• **Activity**: Go through the data and report each line that holds the string "gctx".

▽

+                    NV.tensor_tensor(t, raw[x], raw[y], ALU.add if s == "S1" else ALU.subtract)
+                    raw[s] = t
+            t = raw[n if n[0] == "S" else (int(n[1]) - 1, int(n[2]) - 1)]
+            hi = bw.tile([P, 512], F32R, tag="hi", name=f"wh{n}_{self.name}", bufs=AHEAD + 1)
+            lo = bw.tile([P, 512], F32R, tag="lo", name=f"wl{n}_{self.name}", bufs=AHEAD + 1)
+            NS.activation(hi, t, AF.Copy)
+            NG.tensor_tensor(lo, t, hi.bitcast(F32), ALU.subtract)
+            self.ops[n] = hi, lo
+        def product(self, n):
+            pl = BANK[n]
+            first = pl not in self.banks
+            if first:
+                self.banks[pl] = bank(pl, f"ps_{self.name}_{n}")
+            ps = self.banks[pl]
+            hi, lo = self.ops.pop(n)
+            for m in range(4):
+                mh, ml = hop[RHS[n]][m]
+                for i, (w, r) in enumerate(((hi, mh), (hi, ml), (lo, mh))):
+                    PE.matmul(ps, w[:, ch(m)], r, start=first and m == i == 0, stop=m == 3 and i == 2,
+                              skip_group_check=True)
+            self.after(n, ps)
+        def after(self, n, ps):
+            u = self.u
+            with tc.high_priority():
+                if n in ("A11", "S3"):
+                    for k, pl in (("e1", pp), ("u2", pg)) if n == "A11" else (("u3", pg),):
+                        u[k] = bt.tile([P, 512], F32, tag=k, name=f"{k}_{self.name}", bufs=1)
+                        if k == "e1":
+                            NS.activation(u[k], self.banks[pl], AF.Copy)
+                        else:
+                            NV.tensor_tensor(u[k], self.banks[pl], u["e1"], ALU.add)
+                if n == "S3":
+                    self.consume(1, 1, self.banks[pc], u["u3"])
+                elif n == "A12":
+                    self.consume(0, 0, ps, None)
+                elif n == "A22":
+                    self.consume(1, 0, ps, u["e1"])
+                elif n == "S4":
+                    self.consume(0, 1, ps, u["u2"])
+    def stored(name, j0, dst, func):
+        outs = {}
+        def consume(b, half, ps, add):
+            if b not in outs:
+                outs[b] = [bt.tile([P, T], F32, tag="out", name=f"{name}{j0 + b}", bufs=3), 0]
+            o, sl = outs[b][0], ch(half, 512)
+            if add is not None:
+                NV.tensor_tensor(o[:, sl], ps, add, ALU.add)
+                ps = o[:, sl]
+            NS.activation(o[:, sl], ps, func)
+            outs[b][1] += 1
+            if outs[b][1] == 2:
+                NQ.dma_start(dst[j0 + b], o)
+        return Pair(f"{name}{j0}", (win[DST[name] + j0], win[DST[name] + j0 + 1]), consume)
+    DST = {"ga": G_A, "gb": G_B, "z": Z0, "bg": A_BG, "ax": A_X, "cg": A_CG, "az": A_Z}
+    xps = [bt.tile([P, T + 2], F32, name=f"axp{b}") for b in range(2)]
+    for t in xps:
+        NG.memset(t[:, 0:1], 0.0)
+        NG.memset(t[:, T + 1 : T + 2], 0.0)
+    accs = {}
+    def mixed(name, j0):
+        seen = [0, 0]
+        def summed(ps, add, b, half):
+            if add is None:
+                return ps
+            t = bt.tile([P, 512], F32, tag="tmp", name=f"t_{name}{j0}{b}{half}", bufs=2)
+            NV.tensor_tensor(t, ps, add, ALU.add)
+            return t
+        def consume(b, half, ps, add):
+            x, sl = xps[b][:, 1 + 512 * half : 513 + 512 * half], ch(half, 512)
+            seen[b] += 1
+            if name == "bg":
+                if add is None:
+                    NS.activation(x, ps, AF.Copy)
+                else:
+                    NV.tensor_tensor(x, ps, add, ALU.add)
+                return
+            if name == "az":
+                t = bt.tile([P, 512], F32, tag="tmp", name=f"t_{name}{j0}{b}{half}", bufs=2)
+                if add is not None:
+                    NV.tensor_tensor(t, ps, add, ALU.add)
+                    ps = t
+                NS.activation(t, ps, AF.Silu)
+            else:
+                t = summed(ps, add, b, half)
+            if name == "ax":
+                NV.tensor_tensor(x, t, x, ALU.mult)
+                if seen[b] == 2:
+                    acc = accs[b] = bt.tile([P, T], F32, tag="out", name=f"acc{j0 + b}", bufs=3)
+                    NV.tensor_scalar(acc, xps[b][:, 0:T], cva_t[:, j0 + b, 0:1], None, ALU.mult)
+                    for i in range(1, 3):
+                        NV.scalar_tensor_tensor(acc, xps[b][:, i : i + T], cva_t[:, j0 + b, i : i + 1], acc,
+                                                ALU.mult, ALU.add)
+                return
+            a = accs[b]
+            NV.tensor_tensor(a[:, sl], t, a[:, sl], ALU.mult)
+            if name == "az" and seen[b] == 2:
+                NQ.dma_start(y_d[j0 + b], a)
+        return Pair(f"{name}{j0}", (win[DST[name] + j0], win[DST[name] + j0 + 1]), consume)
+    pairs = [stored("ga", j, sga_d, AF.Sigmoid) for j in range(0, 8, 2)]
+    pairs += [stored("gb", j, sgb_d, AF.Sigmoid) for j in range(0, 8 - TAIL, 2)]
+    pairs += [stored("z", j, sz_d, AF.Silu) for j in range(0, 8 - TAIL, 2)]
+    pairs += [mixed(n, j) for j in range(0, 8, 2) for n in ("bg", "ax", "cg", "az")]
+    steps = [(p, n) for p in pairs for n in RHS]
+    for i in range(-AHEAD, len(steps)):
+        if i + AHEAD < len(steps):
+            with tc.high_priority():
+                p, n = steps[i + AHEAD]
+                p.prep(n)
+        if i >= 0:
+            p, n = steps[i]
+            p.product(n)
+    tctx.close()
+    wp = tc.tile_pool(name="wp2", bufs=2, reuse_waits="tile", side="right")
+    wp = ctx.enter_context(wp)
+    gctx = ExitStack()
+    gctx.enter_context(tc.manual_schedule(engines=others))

△

• **Your response**:
+    gctx = ExitStack()
+    gctx.enter_context(tc.manual_schedule(engines=others))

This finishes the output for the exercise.